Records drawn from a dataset
-------

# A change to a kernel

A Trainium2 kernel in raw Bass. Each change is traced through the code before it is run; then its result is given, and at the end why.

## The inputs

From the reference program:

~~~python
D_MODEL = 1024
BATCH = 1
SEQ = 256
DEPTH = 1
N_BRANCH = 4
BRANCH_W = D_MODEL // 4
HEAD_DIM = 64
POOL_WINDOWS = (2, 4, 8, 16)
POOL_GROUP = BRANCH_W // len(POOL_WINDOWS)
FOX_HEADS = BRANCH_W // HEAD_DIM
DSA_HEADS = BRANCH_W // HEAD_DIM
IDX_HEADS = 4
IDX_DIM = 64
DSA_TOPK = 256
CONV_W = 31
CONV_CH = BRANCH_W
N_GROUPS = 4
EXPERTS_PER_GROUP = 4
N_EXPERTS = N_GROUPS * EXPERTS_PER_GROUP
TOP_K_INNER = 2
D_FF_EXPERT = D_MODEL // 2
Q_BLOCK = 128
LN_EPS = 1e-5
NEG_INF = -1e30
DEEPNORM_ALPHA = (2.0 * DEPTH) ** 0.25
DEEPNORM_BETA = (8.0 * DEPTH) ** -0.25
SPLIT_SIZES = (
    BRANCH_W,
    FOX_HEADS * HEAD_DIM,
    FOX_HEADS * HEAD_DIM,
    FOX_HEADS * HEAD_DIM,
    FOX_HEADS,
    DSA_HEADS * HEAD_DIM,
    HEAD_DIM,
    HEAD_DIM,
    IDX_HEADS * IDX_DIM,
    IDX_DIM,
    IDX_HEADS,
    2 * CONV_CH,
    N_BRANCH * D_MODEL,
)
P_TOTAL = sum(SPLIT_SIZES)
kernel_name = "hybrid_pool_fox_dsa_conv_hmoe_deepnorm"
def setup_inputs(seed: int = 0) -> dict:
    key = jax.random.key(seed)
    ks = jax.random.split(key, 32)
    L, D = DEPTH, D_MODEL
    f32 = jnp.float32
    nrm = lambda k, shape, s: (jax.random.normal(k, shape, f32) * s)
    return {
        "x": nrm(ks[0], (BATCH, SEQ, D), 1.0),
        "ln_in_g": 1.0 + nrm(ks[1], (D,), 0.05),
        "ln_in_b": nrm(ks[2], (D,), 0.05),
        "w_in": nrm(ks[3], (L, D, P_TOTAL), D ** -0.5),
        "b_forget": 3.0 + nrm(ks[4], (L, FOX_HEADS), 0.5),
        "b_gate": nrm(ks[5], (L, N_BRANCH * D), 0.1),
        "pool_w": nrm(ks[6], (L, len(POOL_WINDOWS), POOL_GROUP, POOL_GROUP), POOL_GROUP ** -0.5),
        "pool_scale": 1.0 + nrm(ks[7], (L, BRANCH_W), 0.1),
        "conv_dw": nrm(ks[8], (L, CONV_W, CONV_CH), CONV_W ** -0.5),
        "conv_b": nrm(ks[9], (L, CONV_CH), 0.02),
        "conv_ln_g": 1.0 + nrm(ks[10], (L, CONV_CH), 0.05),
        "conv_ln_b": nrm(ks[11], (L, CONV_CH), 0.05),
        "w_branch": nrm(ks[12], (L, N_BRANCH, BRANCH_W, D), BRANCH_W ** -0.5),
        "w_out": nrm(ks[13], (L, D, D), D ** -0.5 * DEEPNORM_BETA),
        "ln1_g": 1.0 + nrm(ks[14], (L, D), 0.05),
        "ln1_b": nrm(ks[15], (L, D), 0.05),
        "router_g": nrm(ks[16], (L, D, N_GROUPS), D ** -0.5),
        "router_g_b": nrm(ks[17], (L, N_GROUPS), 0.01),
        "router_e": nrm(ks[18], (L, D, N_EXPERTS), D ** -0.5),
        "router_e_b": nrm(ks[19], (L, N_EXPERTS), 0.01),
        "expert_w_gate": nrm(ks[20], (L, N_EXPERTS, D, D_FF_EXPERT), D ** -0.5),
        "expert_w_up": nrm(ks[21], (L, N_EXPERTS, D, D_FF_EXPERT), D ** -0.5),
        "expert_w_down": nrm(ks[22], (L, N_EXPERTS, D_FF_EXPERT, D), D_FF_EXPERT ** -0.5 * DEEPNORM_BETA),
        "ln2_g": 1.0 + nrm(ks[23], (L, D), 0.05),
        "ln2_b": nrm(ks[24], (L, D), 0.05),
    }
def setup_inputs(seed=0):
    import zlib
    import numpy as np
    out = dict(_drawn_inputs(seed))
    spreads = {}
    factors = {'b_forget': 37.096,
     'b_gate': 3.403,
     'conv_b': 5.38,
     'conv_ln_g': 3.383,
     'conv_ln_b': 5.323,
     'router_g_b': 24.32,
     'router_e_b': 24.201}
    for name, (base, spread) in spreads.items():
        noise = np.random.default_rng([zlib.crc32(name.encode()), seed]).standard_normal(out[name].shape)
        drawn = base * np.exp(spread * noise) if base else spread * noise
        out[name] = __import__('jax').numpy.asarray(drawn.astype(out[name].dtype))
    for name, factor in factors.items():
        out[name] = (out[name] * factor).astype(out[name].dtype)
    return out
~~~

-------

WHAT IS BEING ASKED:
Begin with the line containing "nrm(ks[13], (L, D, D), D" and retype it and each line after it through the end of the records, keeping them exact and including nothing more.

RESULT OF THE EXERCISE:
        "w_out": nrm(ks[13], (L, D, D), D ** -0.5 * DEEPNORM_BETA),
        "ln1_g": 1.0 + nrm(ks[14], (L, D), 0.05),
        "ln1_b": nrm(ks[15], (L, D), 0.05),
        "router_g": nrm(ks[16], (L, D, N_GROUPS), D ** -0.5),
        "router_g_b": nrm(ks[17], (L, N_GROUPS), 0.01),
        "router_e": nrm(ks[18], (L, D, N_EXPERTS), D ** -0.5),
        "router_e_b": nrm(ks[19], (L, N_EXPERTS), 0.01),
        "expert_w_gate": nrm(ks[20], (L, N_EXPERTS, D, D_FF_EXPERT), D ** -0.5),
        "expert_w_up": nrm(ks[21], (L, N_EXPERTS, D, D_FF_EXPERT), D ** -0.5),
        "expert_w_down": nrm(ks[22], (L, N_EXPERTS, D_FF_EXPERT, D), D_FF_EXPERT ** -0.5 * DEEPNORM_BETA),
        "ln2_g": 1.0 + nrm(ks[23], (L, D), 0.05),
        "ln2_b": nrm(ks[24], (L, D), 0.05),
    }
def setup_inputs(seed=0):
    import zlib
    import numpy as np
    out = dict(_drawn_inputs(seed))
    spreads = {}
    factors = {'b_forget': 37.096,
     'b_gate': 3.403,
     'conv_b': 5.38,
     'conv_ln_g': 3.383,
     'conv_ln_b': 5.323,
     'router_g_b': 24.32,
     'router_e_b': 24.201}
    for name, (base, spread) in spreads.items():
        noise = np.random.default_rng([zlib.crc32(name.encode()), seed]).standard_normal(out[name].shape)
        drawn = base * np.exp(spread * noise) if base else spread * noise
        out[name] = __import__('jax').numpy.asarray(drawn.astype(out[name].dtype))
    for name, factor in factors.items():
        out[name] = (out[name] * factor).astype(out[name].dtype)
    return out
~~~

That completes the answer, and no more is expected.